### Problem requirements
In the records below, find each line with "becomes" and copy it.

### Material to process
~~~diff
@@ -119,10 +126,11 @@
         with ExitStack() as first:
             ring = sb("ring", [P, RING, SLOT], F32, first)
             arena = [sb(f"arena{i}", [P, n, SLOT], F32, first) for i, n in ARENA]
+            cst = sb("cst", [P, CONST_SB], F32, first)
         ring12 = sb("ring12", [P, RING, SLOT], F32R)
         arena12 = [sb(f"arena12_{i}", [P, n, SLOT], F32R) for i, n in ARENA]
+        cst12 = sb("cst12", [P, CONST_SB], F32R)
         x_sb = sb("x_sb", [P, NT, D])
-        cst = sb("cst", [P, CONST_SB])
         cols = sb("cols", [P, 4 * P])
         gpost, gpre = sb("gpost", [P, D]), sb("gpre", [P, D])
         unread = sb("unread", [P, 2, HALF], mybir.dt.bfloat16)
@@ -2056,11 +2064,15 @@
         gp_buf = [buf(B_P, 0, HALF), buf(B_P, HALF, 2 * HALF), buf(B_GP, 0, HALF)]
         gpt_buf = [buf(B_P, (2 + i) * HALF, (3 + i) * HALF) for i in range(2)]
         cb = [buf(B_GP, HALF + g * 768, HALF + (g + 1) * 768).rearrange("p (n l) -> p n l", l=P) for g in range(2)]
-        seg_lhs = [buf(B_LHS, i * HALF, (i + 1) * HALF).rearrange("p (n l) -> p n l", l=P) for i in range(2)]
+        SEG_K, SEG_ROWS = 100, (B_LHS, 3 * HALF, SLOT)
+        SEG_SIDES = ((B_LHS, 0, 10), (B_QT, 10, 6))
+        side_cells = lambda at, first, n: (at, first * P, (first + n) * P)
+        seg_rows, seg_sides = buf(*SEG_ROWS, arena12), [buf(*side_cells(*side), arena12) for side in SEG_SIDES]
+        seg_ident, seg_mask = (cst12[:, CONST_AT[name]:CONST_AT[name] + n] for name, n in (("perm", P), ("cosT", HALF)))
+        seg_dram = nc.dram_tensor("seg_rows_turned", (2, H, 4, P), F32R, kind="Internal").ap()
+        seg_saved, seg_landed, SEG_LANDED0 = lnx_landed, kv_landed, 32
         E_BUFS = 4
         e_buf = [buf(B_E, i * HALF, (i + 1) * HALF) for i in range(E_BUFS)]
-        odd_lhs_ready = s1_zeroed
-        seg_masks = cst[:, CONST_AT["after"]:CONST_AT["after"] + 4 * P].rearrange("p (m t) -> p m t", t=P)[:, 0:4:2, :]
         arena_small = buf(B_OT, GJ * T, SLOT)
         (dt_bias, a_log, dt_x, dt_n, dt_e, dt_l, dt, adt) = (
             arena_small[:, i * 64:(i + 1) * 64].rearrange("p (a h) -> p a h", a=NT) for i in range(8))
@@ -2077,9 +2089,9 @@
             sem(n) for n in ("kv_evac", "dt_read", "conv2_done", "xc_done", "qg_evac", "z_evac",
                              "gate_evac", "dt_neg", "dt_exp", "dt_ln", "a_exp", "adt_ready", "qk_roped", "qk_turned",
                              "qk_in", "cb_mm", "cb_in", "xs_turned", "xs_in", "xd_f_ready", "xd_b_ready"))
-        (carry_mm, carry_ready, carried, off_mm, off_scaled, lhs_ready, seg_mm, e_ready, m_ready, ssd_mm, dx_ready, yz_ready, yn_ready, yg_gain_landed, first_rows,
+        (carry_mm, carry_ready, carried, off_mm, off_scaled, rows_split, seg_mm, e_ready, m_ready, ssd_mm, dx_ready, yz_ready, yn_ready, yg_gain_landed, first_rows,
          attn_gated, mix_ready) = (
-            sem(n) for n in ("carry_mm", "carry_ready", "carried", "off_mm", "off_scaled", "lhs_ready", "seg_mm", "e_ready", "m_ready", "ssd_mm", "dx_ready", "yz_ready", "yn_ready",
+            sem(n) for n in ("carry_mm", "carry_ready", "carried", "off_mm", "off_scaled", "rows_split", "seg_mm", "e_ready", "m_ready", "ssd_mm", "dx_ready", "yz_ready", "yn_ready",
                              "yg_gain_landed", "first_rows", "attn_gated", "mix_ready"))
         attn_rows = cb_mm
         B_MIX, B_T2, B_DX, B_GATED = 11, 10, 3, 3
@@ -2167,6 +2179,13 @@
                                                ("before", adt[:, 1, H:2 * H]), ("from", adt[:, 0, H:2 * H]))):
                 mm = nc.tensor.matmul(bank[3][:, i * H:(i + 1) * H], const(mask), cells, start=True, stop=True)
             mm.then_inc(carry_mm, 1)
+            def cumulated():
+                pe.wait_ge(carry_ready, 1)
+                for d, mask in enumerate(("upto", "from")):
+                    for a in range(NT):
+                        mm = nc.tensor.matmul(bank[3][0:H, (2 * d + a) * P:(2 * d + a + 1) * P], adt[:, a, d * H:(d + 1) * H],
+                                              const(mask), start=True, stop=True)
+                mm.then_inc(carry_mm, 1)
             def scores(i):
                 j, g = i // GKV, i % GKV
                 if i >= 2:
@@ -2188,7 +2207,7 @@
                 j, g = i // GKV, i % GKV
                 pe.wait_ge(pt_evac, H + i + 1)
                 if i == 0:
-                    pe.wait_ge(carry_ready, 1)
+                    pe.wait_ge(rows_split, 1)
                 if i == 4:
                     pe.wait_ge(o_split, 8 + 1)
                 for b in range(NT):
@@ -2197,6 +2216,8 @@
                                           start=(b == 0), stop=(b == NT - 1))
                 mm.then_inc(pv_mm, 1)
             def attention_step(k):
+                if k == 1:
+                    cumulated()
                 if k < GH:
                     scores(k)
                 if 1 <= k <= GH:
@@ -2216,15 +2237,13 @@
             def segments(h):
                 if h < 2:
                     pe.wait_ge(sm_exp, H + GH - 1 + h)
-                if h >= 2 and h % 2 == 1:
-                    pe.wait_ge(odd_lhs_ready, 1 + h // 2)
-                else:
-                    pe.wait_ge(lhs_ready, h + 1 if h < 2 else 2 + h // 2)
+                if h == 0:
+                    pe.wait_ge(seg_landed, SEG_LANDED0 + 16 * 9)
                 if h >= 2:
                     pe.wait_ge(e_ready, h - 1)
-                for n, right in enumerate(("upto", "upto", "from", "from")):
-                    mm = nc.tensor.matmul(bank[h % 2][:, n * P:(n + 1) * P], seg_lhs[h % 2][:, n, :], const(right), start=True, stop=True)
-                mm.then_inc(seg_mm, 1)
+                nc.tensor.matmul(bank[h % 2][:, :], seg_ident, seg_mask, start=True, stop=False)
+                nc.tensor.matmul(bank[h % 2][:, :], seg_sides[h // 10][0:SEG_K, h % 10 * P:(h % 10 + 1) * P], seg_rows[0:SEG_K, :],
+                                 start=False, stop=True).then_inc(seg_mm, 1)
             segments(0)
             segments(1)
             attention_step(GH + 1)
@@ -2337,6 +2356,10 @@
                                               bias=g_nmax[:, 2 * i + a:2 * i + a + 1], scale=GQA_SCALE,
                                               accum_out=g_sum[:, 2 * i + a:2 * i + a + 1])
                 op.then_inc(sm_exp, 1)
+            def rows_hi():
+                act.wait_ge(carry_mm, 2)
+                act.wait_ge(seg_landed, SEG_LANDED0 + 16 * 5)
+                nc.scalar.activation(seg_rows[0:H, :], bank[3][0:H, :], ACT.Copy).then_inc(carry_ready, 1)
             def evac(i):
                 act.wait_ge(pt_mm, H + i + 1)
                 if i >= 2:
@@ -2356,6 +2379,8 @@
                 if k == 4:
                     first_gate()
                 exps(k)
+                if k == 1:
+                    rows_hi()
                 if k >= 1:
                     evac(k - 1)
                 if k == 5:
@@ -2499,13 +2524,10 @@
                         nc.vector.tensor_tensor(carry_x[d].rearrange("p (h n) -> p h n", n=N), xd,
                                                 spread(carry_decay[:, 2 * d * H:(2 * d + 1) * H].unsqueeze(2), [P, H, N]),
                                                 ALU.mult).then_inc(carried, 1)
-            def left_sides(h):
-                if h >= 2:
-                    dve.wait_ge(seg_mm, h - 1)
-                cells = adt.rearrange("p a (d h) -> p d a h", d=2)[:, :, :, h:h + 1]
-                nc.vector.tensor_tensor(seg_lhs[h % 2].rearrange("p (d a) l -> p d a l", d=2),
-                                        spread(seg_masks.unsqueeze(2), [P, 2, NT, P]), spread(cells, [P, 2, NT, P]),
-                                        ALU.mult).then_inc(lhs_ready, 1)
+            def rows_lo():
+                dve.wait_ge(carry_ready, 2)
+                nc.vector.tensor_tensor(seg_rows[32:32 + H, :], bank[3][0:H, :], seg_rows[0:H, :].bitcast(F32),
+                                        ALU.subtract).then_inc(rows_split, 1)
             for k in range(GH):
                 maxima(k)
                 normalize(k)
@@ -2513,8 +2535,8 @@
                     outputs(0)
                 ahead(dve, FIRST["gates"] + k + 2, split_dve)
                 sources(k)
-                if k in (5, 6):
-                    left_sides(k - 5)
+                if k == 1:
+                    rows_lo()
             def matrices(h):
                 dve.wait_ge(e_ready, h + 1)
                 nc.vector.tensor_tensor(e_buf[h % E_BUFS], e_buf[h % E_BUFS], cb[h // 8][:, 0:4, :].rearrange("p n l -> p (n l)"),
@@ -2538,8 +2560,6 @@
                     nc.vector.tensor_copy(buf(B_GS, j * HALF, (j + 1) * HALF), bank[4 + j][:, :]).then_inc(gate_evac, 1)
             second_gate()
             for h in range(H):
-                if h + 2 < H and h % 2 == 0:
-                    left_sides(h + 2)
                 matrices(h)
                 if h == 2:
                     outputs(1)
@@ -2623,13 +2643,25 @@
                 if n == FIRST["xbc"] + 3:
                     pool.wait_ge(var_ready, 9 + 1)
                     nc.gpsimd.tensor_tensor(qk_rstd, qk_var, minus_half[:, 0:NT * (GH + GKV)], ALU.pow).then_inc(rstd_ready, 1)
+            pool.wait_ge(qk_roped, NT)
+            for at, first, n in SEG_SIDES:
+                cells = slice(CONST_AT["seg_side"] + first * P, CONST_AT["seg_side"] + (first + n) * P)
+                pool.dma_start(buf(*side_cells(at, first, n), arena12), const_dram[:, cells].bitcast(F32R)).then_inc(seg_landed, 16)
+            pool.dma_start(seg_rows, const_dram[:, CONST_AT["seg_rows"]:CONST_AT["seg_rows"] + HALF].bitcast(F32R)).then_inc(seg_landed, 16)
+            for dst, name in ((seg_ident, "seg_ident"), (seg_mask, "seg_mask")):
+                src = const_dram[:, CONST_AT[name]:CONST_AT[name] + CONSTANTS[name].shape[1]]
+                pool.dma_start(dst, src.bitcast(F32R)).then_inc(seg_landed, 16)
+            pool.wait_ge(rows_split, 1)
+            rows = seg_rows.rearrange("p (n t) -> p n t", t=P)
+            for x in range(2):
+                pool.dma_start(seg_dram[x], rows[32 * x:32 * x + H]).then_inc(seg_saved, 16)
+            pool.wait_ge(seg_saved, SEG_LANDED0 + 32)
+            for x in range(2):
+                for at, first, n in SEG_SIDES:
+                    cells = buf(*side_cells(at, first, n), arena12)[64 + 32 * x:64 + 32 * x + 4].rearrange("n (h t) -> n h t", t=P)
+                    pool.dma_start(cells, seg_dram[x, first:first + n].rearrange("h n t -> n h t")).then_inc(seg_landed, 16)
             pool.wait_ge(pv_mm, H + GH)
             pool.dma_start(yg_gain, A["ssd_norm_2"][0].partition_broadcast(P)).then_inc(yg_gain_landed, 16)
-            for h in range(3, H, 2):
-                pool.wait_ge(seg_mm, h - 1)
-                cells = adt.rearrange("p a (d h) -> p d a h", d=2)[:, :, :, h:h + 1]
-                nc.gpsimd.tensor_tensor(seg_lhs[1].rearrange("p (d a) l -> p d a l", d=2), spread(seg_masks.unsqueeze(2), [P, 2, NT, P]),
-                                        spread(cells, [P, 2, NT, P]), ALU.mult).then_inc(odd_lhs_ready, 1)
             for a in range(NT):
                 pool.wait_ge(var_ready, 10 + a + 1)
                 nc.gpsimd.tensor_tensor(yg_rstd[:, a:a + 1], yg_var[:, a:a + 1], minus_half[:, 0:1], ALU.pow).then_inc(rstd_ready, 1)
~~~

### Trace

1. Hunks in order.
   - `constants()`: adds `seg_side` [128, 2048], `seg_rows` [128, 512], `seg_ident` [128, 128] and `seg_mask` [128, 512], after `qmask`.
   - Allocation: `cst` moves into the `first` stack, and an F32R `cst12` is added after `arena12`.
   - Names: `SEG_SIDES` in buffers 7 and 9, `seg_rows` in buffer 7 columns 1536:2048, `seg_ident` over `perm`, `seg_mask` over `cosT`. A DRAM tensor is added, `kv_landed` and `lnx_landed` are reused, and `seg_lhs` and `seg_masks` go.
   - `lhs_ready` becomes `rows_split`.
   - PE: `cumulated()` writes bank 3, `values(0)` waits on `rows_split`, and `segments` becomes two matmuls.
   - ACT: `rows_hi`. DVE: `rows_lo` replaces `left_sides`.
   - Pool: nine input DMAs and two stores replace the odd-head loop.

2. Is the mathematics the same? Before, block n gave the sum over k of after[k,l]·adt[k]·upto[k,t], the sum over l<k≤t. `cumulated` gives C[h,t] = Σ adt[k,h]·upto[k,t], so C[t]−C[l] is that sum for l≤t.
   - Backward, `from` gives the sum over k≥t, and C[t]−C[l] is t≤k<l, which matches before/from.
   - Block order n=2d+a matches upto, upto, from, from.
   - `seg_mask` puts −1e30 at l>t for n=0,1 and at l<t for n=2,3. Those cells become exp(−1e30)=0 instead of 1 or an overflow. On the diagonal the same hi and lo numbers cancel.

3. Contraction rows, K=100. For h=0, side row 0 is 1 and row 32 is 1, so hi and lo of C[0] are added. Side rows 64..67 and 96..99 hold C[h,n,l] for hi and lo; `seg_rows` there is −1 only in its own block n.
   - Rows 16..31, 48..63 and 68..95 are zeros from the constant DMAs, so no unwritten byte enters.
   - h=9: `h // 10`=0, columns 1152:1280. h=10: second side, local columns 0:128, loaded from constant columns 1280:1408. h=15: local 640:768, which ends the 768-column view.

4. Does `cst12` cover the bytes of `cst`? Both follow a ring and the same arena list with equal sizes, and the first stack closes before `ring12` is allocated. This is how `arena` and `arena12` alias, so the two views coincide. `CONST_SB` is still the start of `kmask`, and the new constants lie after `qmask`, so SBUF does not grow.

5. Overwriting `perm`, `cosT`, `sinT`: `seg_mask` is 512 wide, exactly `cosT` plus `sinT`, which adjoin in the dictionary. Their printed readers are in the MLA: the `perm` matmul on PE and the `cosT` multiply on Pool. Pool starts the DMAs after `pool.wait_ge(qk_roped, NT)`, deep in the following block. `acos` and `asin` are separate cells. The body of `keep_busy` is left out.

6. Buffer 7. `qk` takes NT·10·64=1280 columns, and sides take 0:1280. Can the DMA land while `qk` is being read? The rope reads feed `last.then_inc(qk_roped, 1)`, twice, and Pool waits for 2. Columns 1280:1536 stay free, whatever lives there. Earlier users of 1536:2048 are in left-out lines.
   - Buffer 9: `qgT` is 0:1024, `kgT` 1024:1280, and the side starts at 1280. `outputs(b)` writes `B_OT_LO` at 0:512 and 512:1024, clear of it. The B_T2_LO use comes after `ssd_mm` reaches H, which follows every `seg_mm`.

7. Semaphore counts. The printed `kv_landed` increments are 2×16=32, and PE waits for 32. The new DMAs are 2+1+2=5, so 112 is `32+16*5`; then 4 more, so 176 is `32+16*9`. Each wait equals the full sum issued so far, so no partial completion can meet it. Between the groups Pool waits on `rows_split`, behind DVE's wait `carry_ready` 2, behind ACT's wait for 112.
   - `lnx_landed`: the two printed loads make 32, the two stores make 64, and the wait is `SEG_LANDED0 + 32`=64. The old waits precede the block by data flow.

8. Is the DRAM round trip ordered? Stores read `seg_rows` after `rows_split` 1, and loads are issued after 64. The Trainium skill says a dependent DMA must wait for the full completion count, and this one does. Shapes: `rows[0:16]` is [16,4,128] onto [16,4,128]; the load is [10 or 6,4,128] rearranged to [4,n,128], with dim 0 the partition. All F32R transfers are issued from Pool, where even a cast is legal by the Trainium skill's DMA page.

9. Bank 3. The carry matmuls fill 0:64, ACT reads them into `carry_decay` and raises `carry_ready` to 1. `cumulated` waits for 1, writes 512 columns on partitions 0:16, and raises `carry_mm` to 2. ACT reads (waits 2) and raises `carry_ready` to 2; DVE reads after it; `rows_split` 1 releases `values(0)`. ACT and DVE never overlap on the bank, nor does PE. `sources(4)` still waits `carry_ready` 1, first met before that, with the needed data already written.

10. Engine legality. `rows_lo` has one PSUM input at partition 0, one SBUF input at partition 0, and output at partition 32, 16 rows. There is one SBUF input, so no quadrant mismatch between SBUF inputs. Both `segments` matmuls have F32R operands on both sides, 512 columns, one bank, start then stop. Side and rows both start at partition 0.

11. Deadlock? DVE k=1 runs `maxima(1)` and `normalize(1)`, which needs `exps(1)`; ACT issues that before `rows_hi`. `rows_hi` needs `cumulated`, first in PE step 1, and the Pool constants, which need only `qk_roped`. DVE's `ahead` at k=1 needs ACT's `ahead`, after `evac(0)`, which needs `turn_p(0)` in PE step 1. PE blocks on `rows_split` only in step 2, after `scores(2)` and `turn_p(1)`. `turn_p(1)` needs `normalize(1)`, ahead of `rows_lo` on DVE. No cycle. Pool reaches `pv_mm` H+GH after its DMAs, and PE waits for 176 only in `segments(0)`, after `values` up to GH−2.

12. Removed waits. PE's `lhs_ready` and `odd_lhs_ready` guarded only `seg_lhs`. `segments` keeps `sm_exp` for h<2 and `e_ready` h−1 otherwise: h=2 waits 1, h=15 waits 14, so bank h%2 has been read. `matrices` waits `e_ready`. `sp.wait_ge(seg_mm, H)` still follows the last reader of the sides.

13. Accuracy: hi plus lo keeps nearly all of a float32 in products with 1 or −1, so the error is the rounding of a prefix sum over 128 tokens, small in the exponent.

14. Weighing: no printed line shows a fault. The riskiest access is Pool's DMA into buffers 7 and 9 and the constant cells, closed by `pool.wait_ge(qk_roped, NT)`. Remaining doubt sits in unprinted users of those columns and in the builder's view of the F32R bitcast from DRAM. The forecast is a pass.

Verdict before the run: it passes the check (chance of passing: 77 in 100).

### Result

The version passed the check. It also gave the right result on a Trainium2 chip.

### Task result
   - `lhs_ready` becomes `rows_split`.
   - PE: `cumulated()` writes bank 3, `values(0)` waits on `rows_split`, and `segments` becomes two matmuls.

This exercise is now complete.